_What needs to be done:_
For the listing below, output exactly the lines from the line with "consecutive bank numbers." up to and including the line with "3. What the", and no other lines.

_Stored data:_

• • •

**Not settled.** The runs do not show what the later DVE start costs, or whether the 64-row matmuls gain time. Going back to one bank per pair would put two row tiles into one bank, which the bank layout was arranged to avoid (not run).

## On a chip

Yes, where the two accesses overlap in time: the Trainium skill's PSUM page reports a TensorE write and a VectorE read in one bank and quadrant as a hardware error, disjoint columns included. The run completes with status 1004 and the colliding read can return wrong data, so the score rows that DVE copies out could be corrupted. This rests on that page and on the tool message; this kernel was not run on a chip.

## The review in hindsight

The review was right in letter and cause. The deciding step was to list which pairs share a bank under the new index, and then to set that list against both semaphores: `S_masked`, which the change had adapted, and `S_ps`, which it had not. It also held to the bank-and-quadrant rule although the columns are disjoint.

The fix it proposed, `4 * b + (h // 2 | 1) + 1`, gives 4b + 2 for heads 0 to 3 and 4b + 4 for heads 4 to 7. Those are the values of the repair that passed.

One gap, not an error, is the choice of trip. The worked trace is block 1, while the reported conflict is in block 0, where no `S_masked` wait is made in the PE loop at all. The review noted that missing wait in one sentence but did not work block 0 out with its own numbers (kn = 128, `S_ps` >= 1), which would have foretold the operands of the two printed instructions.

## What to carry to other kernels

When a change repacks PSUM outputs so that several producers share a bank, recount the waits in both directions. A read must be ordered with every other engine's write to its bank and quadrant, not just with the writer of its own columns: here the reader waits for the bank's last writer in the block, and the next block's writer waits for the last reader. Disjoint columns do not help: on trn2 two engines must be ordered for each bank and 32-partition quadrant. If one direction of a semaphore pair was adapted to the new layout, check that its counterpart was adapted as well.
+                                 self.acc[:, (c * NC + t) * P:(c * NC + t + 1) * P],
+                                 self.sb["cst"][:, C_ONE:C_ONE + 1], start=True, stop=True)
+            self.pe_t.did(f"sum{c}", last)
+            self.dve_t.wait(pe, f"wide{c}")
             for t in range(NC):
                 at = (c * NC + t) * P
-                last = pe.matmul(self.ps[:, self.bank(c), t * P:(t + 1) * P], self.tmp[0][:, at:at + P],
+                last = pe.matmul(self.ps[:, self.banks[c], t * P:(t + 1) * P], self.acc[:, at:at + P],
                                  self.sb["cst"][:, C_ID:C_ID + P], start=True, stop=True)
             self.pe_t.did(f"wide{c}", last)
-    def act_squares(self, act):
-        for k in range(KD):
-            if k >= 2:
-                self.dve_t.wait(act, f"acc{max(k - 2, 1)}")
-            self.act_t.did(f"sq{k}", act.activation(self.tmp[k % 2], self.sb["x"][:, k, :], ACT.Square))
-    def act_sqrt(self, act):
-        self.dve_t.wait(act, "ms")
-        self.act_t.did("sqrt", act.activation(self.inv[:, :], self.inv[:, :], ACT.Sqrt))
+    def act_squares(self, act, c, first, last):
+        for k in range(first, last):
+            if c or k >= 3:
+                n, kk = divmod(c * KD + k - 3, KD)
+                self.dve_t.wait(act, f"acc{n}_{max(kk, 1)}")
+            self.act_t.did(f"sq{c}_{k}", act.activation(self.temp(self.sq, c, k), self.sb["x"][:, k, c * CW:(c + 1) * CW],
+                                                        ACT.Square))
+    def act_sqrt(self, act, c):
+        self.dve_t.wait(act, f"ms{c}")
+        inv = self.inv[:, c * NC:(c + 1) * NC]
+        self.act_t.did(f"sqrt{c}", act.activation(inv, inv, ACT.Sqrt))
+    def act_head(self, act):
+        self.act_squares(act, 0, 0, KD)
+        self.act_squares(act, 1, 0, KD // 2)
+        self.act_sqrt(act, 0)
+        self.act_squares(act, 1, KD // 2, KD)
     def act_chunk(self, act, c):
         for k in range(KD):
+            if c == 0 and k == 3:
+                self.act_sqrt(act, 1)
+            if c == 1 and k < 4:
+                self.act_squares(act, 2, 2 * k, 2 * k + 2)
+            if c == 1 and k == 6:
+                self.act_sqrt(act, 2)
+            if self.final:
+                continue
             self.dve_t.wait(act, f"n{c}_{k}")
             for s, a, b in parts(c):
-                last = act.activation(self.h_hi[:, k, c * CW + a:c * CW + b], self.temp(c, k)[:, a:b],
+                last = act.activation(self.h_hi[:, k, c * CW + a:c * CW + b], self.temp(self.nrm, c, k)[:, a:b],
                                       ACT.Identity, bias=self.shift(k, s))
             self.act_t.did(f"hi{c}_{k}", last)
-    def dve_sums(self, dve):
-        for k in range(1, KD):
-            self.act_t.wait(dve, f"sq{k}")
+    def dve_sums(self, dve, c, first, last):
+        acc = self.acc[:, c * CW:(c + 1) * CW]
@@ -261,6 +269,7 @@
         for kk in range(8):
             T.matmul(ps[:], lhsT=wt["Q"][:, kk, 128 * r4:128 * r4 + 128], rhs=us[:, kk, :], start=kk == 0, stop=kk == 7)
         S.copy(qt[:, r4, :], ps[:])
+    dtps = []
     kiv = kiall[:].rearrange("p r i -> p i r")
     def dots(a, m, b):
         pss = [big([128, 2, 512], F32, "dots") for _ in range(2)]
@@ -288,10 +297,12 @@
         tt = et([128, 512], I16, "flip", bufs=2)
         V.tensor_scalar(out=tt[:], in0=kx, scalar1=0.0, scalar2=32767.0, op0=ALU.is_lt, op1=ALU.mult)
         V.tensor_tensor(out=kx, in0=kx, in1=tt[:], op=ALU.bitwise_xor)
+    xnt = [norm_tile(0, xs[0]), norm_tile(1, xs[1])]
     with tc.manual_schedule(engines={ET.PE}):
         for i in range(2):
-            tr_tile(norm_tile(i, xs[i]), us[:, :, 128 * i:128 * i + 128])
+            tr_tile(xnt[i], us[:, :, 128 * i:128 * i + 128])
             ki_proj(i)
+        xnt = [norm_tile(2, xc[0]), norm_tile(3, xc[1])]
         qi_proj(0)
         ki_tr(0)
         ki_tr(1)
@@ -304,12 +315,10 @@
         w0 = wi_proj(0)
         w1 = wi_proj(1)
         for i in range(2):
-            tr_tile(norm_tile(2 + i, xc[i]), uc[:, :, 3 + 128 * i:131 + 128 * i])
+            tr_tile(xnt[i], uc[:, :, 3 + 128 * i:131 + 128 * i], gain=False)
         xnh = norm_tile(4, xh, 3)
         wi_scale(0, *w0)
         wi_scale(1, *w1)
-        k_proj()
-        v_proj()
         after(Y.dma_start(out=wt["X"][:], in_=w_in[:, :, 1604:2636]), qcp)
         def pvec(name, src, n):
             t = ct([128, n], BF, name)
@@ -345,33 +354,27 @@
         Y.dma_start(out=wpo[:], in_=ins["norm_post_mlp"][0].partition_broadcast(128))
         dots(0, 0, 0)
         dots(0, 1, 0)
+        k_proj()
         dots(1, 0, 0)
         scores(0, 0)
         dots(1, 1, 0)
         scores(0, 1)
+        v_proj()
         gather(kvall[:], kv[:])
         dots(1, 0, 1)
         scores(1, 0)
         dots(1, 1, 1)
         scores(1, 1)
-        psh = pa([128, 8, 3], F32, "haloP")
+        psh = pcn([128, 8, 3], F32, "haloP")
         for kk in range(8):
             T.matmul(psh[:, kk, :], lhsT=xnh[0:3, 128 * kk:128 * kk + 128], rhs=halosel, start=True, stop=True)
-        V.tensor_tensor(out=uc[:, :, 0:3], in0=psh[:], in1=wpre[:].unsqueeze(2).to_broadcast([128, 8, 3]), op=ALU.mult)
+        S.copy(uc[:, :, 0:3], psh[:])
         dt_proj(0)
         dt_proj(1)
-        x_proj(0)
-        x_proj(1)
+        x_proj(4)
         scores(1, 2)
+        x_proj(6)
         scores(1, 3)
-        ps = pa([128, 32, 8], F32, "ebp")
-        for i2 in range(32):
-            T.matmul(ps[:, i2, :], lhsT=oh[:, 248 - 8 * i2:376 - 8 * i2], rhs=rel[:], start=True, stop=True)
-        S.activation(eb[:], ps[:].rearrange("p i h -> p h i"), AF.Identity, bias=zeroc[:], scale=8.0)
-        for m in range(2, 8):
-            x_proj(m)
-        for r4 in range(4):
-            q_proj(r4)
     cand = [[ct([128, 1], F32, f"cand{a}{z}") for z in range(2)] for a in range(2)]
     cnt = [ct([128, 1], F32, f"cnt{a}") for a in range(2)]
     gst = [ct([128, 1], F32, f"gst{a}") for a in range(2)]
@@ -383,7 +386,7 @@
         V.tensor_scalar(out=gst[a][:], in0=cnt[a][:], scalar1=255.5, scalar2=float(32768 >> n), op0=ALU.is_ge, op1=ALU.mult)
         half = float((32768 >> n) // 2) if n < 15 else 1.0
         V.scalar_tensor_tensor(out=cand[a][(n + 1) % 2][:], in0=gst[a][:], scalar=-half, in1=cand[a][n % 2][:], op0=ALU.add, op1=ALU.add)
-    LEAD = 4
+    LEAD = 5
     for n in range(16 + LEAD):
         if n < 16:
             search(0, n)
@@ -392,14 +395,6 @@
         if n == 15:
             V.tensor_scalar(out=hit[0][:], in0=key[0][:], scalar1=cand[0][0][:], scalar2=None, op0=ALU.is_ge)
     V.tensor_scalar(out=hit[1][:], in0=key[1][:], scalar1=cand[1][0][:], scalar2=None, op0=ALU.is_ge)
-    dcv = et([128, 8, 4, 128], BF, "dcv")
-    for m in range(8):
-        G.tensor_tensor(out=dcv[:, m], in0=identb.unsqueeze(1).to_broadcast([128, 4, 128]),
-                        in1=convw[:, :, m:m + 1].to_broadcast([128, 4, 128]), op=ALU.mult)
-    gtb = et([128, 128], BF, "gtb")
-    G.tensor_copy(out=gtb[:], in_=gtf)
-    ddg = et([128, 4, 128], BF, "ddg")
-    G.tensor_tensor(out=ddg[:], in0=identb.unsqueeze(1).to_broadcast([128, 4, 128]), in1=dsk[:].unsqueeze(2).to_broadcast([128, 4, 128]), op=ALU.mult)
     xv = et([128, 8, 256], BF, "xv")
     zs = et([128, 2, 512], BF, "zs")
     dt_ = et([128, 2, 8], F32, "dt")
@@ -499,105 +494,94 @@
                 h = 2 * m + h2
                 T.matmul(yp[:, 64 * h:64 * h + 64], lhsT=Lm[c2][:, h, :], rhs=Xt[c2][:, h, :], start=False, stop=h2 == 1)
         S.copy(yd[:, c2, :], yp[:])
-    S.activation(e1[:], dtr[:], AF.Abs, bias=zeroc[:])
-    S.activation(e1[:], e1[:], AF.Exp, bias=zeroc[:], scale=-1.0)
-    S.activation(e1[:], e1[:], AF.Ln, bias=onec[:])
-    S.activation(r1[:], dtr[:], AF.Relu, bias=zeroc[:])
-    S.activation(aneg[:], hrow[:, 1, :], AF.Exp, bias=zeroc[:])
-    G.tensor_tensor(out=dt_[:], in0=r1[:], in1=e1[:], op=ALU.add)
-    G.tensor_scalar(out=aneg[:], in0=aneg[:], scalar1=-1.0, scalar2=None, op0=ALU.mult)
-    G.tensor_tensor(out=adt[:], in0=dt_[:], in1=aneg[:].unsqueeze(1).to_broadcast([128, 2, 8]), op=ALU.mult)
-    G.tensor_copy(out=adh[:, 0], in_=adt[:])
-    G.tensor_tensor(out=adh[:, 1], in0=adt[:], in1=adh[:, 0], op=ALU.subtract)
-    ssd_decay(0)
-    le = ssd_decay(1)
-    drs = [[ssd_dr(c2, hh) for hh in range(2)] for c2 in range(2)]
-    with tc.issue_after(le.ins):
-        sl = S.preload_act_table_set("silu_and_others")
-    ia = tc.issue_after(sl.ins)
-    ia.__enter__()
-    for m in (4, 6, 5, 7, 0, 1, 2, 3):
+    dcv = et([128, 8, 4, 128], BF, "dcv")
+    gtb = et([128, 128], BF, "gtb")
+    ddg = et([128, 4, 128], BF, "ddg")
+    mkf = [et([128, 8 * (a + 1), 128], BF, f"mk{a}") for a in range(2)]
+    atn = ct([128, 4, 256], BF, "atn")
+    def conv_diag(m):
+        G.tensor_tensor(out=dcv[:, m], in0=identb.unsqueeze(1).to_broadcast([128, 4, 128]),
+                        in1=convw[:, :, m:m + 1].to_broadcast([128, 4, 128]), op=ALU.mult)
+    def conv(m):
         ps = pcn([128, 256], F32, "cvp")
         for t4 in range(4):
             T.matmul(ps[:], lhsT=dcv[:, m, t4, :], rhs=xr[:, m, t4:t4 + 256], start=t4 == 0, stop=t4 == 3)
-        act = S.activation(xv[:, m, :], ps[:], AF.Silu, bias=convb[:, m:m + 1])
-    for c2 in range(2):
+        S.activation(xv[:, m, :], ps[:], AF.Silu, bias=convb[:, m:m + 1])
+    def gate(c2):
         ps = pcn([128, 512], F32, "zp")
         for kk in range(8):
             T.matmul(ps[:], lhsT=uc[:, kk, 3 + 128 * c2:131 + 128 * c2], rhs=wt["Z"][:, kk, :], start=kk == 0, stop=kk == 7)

• • •

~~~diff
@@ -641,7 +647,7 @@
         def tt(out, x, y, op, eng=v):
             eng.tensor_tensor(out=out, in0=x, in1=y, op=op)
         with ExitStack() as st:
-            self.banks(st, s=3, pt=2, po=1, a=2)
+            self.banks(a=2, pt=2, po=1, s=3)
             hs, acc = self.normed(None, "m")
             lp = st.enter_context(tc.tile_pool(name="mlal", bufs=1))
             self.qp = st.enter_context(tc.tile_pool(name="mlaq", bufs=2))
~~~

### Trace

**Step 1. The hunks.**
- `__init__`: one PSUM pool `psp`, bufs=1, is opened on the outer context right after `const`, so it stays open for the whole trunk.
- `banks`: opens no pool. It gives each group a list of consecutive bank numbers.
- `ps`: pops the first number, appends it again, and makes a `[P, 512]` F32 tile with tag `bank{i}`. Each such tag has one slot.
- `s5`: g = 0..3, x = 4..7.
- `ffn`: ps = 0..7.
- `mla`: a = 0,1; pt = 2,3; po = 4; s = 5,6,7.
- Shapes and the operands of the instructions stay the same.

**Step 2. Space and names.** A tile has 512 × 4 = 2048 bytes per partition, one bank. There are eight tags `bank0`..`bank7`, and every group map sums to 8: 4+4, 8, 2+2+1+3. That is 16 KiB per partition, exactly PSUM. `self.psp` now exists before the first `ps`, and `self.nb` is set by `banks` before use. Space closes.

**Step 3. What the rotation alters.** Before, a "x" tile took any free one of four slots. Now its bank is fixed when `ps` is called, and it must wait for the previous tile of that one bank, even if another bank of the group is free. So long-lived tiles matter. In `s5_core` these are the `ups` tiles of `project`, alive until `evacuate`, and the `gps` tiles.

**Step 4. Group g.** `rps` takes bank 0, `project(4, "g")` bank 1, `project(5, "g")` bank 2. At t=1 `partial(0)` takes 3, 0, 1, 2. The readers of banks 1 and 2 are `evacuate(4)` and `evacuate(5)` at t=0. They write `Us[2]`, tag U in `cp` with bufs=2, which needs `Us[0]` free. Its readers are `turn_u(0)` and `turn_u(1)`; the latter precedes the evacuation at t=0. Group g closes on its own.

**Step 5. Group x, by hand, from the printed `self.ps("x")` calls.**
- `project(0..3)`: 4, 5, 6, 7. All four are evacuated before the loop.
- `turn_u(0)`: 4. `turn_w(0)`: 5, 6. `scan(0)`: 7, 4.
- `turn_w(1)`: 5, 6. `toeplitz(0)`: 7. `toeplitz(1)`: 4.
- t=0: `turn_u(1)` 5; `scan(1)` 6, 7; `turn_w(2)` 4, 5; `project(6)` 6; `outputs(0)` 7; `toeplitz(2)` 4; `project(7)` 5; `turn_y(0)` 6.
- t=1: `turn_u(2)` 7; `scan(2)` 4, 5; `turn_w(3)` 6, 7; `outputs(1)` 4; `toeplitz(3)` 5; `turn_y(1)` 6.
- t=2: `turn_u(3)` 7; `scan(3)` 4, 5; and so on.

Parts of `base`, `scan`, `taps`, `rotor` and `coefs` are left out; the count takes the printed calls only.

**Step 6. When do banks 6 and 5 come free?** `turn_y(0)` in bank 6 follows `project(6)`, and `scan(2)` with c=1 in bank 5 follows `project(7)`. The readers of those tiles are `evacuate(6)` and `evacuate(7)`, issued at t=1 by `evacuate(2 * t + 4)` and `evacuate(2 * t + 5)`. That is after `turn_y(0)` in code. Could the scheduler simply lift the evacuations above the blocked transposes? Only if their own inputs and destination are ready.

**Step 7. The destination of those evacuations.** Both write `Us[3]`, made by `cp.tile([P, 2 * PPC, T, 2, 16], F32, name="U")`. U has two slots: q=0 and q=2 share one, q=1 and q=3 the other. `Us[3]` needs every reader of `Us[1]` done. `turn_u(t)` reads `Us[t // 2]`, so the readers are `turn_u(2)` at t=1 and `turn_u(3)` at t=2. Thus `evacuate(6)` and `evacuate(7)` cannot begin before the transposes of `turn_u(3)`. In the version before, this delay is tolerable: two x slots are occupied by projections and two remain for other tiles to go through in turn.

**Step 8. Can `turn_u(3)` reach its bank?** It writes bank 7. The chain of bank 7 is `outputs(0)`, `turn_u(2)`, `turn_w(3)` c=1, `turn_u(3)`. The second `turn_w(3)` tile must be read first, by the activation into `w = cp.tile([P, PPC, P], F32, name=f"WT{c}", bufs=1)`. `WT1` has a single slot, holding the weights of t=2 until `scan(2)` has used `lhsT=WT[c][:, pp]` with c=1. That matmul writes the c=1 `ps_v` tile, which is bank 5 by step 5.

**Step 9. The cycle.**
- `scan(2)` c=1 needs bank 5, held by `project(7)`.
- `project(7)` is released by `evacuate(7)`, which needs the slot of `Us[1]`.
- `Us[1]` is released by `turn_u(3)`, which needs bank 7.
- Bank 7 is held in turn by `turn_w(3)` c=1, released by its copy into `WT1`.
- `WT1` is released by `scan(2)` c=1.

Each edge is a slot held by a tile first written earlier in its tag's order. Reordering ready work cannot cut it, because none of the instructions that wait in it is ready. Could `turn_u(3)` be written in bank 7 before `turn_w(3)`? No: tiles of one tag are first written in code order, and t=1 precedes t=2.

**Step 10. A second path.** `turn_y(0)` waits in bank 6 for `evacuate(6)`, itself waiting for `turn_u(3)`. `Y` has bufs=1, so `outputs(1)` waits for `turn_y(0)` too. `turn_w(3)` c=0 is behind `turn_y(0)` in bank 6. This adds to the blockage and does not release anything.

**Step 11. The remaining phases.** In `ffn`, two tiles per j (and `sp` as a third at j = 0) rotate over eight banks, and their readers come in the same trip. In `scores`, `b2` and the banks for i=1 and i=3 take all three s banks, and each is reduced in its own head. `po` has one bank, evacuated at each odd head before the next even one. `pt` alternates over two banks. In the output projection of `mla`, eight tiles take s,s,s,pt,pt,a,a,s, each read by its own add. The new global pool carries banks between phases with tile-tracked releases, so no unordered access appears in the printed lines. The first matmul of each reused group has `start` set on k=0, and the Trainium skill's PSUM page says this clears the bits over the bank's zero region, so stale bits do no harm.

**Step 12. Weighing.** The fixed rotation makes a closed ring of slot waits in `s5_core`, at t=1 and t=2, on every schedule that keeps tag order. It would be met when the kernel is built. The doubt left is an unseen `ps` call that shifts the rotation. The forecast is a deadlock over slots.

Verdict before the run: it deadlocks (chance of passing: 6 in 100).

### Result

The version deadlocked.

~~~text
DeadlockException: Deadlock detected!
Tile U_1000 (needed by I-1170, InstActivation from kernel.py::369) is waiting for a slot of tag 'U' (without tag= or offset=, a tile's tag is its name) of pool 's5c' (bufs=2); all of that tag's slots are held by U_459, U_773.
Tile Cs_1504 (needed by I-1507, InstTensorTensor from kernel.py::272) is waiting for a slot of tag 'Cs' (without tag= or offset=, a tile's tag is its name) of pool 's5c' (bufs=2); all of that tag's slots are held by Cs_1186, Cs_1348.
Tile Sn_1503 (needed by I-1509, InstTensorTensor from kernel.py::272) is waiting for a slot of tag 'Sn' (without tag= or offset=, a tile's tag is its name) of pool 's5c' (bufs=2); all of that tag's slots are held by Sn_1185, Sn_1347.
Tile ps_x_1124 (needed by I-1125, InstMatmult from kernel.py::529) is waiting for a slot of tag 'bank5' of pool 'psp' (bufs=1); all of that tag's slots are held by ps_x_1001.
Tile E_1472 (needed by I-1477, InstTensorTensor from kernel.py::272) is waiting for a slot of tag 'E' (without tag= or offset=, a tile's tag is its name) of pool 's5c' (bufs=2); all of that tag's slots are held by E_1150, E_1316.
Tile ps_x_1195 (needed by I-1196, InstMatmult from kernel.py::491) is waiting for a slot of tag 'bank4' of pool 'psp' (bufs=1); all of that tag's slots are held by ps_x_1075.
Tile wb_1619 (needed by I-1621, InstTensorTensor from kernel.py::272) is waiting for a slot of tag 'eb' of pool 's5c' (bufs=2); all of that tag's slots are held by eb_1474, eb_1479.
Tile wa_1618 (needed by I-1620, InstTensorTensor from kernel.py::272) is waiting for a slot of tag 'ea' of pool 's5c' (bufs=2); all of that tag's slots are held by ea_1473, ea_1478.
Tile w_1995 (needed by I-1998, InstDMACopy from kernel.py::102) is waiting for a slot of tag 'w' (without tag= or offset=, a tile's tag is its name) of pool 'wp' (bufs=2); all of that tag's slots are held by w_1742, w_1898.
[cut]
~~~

• • •

_Response box:_
- `banks`: opens no pool. It gives each group a list of consecutive bank numbers.
- `ps`: pops the first number, appends it again, and makes a `[P, 512]` F32 tile with tag `bank{i}`. Each such tag has one slot.
- `s5`: g = 0..3, x = 4..7.
- `ffn`: ps = 0..7.
- `mla`: a = 0,1; pt = 2,3; po = 4; s = 5,6,7.
- Shapes and the operands of the instructions stay the same.

**Step 2. Space and names.** A tile has 512 × 4 = 2048 bytes per partition, one bank. There are eight tags `bank0`..`bank7`, and every group map sums to 8: 4+4, 8, 2+2+1+3. That is 16 KiB per partition, exactly PSUM. `self.psp` now exists before the first `ps`, and `self.nb` is set by `banks` before use. Space closes.

**Step 3. What the rotation alters.** Before, a "x" tile took any free one of four slots. Now its bank is fixed when `ps` is called, and it must wait for the previous tile of that one bank, even if another bank of the group is free. So long-lived tiles matter. In `s5_core` these are the `ups` tiles of `project`, alive until `evacuate`, and the `gps` tiles.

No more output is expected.